In the records that follow, the lines from the one containing "READ(vec) without proper" to the one containing "Prior Instruction I-715", inclusive, are to be given again exactly.

---------- Records for processing ----------

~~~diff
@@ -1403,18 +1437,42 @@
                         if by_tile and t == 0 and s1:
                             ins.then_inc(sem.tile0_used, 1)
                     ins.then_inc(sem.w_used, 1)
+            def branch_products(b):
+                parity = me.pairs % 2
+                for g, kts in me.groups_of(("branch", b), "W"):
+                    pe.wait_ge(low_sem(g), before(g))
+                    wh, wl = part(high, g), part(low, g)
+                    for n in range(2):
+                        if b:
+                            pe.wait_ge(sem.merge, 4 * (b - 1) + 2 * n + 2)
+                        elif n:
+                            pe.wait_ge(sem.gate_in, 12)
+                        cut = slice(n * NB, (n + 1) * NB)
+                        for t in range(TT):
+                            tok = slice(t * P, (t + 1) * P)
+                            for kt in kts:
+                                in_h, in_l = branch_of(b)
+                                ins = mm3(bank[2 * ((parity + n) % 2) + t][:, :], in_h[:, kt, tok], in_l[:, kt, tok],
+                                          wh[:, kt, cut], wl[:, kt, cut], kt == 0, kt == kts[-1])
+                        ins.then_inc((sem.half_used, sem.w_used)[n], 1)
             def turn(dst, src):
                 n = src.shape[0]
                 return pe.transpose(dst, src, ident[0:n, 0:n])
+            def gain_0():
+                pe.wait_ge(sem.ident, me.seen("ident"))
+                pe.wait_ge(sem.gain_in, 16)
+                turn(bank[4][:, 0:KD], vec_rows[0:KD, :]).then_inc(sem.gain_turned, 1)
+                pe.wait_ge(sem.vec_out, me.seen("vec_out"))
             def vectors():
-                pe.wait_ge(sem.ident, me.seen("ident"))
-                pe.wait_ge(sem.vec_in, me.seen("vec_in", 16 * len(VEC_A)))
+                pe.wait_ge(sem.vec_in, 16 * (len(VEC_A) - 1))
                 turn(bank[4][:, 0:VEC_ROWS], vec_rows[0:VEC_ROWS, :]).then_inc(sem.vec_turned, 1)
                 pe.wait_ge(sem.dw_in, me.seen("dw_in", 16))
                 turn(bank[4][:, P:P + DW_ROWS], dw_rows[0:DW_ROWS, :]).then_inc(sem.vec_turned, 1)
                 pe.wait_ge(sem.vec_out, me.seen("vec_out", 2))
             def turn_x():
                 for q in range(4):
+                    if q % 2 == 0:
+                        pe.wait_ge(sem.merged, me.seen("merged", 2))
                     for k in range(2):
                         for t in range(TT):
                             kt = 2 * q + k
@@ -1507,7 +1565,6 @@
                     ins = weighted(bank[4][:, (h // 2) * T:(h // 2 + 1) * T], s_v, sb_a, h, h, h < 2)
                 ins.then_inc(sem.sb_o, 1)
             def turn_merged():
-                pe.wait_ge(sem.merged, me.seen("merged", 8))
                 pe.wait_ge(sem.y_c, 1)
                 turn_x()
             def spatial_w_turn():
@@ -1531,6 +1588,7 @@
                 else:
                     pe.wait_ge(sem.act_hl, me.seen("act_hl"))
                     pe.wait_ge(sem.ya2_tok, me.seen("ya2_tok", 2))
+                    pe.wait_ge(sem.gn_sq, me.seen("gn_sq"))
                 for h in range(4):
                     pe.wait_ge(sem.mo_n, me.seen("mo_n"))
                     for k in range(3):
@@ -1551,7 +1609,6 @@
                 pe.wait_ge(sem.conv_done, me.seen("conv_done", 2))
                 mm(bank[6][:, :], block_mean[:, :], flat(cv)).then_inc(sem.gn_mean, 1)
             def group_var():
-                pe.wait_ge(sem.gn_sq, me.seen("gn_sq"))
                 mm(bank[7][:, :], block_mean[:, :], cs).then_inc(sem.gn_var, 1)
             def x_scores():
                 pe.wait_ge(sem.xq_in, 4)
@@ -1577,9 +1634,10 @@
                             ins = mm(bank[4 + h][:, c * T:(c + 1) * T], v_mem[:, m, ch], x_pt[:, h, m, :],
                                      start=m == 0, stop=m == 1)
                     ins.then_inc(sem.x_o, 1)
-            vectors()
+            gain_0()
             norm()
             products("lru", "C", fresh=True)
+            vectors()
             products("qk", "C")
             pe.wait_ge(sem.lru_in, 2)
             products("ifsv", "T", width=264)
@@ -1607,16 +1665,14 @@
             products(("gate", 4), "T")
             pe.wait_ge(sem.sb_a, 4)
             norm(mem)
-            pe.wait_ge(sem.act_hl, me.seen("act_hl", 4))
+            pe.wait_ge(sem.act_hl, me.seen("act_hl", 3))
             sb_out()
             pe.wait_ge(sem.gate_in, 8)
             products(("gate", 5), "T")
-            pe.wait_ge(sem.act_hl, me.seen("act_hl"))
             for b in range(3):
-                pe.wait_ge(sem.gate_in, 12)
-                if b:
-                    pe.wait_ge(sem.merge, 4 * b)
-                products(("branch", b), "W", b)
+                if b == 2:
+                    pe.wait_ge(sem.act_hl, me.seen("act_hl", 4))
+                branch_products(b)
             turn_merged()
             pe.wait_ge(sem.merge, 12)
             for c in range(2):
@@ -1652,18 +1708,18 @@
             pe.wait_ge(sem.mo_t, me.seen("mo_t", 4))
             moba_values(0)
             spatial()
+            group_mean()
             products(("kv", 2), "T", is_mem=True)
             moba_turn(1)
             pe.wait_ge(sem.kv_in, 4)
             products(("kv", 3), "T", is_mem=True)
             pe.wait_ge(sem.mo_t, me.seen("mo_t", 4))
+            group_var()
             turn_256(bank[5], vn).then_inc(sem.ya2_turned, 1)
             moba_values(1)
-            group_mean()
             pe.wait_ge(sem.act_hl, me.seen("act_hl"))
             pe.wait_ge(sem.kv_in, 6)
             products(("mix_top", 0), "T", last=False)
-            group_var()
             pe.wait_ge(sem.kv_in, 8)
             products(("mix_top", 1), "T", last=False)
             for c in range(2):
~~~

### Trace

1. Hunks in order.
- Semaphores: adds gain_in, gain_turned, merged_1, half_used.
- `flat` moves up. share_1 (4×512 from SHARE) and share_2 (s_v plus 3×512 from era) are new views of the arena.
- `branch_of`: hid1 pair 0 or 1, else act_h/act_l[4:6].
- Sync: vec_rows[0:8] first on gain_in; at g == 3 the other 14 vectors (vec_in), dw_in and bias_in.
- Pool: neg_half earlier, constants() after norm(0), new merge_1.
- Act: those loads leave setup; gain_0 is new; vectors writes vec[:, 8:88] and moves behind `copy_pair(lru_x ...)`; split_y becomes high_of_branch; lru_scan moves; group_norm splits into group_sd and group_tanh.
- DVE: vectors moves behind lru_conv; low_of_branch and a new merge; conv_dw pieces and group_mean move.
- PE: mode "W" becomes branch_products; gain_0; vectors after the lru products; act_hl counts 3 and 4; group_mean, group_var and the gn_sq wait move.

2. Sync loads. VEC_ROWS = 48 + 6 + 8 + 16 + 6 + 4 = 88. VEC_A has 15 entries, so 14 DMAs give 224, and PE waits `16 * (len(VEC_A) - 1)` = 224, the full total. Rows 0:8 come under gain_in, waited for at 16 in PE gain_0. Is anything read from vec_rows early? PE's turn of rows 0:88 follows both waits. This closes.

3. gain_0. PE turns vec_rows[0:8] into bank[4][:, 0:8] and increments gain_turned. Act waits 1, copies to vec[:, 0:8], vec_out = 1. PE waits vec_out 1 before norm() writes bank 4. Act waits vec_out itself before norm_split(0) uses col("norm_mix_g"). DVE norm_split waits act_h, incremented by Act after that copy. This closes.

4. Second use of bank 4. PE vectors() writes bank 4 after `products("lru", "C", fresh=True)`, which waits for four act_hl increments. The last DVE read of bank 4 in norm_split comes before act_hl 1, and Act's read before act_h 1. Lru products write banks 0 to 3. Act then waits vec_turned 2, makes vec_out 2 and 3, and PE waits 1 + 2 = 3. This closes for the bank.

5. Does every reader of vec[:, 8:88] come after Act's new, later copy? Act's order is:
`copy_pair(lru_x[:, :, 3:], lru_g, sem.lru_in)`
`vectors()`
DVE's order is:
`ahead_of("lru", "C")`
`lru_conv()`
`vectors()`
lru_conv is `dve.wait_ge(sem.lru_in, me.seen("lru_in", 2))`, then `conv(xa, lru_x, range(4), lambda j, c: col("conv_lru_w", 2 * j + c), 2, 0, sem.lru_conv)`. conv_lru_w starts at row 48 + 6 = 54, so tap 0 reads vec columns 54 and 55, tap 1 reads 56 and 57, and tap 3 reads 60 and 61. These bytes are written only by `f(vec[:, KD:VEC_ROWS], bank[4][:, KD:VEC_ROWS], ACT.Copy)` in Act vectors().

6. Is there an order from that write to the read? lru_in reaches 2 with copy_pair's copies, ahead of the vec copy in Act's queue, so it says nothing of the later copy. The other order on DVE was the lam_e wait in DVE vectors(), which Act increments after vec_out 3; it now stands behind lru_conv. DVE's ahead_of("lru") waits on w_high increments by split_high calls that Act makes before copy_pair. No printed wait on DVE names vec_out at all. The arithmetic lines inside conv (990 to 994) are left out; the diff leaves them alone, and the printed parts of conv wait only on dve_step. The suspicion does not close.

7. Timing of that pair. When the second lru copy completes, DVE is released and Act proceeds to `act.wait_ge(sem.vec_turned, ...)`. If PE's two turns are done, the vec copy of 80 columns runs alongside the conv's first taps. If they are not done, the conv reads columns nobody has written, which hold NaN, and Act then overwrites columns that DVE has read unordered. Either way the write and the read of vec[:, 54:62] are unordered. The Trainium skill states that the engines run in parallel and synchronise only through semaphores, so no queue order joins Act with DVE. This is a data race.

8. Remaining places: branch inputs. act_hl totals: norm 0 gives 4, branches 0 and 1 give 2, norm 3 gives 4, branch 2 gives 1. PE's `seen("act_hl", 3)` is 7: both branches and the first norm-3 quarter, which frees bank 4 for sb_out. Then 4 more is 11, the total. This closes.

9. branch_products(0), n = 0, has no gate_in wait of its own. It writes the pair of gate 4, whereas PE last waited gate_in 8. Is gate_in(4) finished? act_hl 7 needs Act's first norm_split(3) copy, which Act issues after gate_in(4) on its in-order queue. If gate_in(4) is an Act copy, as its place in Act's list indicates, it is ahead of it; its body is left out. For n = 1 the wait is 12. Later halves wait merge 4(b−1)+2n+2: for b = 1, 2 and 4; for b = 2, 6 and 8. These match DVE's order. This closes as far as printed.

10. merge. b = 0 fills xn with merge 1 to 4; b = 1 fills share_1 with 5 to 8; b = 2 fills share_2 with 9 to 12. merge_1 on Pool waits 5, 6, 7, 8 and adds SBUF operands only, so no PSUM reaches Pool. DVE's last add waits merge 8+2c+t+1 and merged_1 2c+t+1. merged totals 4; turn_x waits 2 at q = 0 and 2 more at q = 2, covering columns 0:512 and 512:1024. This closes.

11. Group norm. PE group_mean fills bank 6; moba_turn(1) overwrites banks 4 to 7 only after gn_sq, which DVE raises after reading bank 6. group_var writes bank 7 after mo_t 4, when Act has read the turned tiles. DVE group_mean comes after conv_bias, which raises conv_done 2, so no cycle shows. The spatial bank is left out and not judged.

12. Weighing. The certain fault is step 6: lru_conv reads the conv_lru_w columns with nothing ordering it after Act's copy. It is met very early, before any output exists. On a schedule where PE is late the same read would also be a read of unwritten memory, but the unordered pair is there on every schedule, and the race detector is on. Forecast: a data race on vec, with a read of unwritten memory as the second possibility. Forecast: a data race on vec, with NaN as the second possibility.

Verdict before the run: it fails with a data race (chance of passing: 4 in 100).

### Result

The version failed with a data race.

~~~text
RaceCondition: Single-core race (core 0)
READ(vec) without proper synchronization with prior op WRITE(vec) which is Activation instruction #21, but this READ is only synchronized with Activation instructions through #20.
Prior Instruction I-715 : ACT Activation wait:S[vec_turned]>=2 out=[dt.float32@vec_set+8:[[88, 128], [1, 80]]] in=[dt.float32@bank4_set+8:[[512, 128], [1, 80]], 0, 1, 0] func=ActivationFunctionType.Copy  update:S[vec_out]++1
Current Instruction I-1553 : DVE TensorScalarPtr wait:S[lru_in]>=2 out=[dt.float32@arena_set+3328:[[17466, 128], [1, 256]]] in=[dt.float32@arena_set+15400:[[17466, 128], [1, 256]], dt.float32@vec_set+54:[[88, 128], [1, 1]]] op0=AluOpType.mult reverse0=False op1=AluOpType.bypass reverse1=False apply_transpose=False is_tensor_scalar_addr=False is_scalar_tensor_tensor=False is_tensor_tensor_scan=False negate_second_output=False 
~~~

----------

# Finished exercise
READ(vec) without proper synchronization with prior op WRITE(vec) which is Activation instruction #21, but this READ is only synchronized with Activation instructions through #20.
Prior Instruction I-715 : ACT Activation wait:S[vec_turned]>=2 out=[dt.float32@vec_set+8:[[88, 128], [1, 80]]] in=[dt.float32@bank4_set+8:[[512, 128], [1, 80]], 0, 1, 0] func=ActivationFunctionType.Copy  update:S[vec_out]++1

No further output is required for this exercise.